━━━━━ Source data ━━━━━

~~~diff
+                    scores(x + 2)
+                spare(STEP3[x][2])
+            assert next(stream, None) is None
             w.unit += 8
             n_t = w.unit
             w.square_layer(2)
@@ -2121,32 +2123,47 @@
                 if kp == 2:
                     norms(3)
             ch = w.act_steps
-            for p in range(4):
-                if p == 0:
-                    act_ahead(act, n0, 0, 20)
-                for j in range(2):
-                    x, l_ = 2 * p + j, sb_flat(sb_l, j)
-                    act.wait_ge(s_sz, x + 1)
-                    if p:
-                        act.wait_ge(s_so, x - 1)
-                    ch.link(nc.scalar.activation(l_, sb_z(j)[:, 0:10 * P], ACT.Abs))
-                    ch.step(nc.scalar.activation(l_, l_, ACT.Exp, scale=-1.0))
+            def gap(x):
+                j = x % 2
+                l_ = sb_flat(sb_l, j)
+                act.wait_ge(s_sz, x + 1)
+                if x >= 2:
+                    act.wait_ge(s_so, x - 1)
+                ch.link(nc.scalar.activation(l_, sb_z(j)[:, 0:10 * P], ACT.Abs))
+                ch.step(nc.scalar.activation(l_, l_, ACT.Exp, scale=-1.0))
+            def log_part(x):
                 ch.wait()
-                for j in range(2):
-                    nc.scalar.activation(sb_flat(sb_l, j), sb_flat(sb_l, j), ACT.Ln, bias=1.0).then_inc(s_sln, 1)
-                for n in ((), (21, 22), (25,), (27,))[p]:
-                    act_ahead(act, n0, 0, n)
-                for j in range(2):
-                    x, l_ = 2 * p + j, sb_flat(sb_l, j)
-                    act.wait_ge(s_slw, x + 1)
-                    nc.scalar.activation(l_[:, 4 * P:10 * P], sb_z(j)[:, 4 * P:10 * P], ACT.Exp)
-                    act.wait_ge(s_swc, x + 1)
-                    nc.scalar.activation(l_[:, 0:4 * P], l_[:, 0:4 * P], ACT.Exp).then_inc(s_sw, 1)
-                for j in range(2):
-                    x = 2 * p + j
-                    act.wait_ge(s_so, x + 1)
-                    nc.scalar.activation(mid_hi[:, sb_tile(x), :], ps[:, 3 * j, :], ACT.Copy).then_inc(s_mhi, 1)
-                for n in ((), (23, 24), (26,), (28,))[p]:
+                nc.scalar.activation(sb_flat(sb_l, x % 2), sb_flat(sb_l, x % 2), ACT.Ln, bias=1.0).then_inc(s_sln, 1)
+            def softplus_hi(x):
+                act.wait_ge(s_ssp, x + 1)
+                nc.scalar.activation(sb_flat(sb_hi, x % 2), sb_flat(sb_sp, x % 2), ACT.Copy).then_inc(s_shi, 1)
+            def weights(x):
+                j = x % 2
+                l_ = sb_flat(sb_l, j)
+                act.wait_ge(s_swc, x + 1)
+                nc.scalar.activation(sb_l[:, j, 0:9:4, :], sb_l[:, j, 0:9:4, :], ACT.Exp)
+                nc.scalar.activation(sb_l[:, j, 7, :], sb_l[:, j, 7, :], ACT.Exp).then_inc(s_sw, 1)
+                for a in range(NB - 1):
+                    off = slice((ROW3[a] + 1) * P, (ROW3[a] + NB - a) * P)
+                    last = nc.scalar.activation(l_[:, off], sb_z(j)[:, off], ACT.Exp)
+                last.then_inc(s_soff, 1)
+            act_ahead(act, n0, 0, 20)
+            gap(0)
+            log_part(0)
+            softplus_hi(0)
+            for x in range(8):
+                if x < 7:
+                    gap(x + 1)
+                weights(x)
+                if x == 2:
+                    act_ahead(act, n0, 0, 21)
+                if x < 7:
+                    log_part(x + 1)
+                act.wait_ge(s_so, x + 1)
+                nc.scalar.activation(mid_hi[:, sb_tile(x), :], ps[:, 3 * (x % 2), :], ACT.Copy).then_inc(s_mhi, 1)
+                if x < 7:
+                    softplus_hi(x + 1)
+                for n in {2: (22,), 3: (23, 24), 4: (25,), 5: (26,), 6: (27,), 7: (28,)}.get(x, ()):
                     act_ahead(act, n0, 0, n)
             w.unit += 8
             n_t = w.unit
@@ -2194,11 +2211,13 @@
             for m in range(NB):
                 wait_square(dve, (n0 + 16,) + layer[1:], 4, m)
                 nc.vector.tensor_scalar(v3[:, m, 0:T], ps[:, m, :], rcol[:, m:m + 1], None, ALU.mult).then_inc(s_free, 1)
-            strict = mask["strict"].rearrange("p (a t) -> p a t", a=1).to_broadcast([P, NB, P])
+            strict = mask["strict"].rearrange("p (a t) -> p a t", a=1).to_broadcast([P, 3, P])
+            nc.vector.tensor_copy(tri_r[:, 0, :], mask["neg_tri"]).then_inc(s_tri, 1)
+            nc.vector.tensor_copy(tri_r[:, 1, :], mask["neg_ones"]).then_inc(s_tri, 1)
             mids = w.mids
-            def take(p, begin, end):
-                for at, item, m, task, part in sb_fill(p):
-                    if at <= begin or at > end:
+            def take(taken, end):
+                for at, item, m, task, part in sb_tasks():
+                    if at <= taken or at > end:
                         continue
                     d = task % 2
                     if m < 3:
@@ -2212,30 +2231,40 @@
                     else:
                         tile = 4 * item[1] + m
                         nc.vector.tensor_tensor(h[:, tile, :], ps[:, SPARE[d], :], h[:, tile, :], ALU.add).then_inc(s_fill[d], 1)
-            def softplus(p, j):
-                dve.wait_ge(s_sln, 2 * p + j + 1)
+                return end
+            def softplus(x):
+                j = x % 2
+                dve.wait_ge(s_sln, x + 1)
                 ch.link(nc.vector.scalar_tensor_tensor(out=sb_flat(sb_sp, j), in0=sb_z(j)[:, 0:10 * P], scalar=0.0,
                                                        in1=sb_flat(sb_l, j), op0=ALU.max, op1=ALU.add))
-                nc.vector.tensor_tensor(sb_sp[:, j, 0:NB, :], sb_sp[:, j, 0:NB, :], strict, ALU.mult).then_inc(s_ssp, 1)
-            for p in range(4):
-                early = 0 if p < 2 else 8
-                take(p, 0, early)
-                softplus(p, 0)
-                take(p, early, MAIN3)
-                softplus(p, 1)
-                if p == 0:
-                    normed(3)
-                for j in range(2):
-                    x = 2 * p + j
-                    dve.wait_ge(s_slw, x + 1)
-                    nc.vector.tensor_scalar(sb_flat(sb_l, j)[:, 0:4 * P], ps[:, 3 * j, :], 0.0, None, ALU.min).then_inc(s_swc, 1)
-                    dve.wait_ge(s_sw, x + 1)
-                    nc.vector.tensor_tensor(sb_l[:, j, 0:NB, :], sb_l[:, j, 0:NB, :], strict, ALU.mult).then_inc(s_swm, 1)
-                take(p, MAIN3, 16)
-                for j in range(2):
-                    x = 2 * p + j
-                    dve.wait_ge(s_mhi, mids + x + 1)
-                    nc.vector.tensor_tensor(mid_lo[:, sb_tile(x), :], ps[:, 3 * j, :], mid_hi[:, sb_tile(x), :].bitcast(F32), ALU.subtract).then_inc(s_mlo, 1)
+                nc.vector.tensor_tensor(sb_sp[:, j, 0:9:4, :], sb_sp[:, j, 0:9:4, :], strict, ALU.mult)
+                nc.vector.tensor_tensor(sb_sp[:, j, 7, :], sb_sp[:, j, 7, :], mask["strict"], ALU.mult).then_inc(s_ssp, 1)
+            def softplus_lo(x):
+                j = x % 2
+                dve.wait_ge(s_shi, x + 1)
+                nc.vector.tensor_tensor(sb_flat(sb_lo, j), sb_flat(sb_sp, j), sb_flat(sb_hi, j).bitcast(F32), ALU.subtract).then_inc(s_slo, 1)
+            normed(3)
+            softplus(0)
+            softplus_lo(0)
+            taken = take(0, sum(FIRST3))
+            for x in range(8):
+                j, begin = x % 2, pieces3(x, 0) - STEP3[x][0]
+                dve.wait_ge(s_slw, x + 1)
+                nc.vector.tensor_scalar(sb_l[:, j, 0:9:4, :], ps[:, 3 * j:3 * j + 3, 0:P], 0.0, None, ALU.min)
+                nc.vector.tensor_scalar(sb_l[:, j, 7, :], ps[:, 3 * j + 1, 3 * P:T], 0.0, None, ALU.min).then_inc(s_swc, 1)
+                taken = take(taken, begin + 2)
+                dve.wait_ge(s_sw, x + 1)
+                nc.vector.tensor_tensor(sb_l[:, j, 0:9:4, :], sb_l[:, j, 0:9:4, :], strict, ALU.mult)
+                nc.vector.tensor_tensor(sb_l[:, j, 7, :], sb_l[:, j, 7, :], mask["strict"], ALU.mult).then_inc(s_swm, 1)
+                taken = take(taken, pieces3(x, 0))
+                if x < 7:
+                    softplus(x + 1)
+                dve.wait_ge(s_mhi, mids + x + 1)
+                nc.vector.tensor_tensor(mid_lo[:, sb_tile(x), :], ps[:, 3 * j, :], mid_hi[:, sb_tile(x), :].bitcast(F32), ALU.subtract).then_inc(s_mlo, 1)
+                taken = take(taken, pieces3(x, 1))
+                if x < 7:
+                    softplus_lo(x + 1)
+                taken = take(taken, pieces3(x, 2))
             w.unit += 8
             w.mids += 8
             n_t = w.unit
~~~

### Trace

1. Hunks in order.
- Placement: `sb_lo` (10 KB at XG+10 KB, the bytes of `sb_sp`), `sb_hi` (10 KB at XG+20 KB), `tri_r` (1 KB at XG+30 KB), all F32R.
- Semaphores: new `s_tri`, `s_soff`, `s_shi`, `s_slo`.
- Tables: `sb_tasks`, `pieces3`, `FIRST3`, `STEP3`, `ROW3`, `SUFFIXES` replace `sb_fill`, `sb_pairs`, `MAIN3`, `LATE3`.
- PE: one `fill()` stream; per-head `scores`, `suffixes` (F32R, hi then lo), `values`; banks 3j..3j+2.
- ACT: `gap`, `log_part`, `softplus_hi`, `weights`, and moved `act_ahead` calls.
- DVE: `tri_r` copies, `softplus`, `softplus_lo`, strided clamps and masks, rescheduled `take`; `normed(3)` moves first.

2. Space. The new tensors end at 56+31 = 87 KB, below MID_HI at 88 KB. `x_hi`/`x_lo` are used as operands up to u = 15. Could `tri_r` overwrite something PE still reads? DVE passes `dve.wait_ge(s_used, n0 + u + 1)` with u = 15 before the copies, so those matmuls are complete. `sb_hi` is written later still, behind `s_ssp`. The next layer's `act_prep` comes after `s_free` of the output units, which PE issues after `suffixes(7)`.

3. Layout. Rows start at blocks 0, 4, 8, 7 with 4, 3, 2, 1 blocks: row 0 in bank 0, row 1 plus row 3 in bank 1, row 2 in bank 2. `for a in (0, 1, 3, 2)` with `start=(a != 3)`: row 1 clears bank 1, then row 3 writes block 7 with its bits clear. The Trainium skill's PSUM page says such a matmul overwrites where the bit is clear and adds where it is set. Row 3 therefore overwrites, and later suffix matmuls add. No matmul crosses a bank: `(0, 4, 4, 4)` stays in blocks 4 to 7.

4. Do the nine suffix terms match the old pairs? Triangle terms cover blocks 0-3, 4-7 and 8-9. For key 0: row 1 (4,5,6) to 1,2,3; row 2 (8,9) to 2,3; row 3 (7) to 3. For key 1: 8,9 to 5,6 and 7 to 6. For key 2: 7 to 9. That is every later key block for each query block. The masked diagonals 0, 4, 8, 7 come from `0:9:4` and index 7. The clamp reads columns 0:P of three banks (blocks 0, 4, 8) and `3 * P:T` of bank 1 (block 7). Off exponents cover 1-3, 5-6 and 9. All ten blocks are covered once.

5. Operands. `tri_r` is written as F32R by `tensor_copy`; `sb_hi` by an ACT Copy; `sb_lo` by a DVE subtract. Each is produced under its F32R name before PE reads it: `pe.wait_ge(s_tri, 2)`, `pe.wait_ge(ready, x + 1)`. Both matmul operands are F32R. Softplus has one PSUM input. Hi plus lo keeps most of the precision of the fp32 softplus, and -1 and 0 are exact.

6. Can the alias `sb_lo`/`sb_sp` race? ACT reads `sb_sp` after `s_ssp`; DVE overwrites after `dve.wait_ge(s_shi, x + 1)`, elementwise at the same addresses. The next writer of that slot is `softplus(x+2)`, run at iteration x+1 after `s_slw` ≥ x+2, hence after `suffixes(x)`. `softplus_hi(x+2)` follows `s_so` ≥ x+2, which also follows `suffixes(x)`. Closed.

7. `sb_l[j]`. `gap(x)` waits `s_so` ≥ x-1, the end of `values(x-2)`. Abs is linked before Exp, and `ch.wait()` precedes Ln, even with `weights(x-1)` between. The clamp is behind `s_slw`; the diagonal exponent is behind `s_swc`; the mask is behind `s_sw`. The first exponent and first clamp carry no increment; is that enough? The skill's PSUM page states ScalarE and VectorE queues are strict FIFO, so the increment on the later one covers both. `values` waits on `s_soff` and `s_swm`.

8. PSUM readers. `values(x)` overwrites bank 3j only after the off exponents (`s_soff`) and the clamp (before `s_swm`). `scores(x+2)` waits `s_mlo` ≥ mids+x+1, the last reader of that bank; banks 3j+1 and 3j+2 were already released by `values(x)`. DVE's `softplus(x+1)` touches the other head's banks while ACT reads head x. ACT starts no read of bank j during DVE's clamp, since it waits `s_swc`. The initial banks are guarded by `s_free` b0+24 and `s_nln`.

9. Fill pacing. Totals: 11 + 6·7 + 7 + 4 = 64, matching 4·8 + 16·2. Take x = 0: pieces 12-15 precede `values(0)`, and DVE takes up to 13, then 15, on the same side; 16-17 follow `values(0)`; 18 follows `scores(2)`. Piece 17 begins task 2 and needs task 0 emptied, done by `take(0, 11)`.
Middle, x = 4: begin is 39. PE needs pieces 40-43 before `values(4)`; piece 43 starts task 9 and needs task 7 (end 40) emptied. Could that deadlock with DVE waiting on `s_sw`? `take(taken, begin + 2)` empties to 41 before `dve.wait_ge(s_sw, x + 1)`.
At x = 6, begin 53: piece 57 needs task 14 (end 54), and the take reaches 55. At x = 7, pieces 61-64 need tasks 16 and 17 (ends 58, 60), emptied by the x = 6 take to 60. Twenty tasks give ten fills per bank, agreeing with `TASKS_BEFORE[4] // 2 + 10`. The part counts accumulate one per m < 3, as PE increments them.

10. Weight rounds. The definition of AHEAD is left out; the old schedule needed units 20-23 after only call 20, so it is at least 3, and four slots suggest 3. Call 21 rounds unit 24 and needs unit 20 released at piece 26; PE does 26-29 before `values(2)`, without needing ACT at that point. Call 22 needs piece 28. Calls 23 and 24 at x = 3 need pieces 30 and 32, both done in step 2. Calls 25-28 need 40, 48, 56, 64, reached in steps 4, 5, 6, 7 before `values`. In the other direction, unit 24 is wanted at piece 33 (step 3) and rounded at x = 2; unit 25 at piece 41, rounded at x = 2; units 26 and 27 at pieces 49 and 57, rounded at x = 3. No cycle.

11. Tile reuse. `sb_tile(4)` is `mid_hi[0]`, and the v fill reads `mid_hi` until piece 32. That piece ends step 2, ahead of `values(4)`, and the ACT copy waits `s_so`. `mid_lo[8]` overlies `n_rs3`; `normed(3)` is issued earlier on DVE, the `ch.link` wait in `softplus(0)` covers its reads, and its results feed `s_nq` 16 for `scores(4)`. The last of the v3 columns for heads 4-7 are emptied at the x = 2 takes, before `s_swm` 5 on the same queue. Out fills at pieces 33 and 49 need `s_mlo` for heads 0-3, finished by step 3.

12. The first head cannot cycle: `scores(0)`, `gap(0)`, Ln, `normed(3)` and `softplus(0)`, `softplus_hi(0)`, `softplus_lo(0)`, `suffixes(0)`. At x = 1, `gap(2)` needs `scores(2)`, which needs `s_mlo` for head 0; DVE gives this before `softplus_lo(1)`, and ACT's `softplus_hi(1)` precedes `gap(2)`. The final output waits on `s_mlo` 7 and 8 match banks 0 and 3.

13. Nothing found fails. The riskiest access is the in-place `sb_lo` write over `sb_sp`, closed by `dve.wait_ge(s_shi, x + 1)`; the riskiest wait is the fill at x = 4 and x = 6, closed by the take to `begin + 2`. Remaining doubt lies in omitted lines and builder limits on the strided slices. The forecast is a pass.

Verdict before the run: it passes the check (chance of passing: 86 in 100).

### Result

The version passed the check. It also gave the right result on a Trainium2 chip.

━━━━━

**What to do:**
Filter the entries above down to the lines that contain the word "output".

**Solution to the exercise:**
2. Space. The new tensors end at 56+31 = 87 KB, below MID_HI at 88 KB. `x_hi`/`x_lo` are used as operands up to u = 15. Could `tri_r` overwrite something PE still reads? DVE passes `dve.wait_ge(s_used, n0 + u + 1)` with u = 15 before the copies, so those matmuls are complete. `sb_hi` is written later still, behind `s_ssp`. The next layer's `act_prep` comes after `s_free` of the output units, which PE issues after `suffixes(7)`.
12. The first head cannot cycle: `scores(0)`, `gap(0)`, Ln, `normed(3)` and `softplus(0)`, `softplus_hi(0)`, `softplus_lo(0)`, `suffixes(0)`. At x = 1, `gap(2)` needs `scores(2)`, which needs `s_mlo` for head 0; DVE gives this before `softplus_lo(1)`, and ACT's `softplus_hi(1)` precedes `gap(2)`. The final output waits on `s_mlo` 7 and 8 match banks 0 and 3.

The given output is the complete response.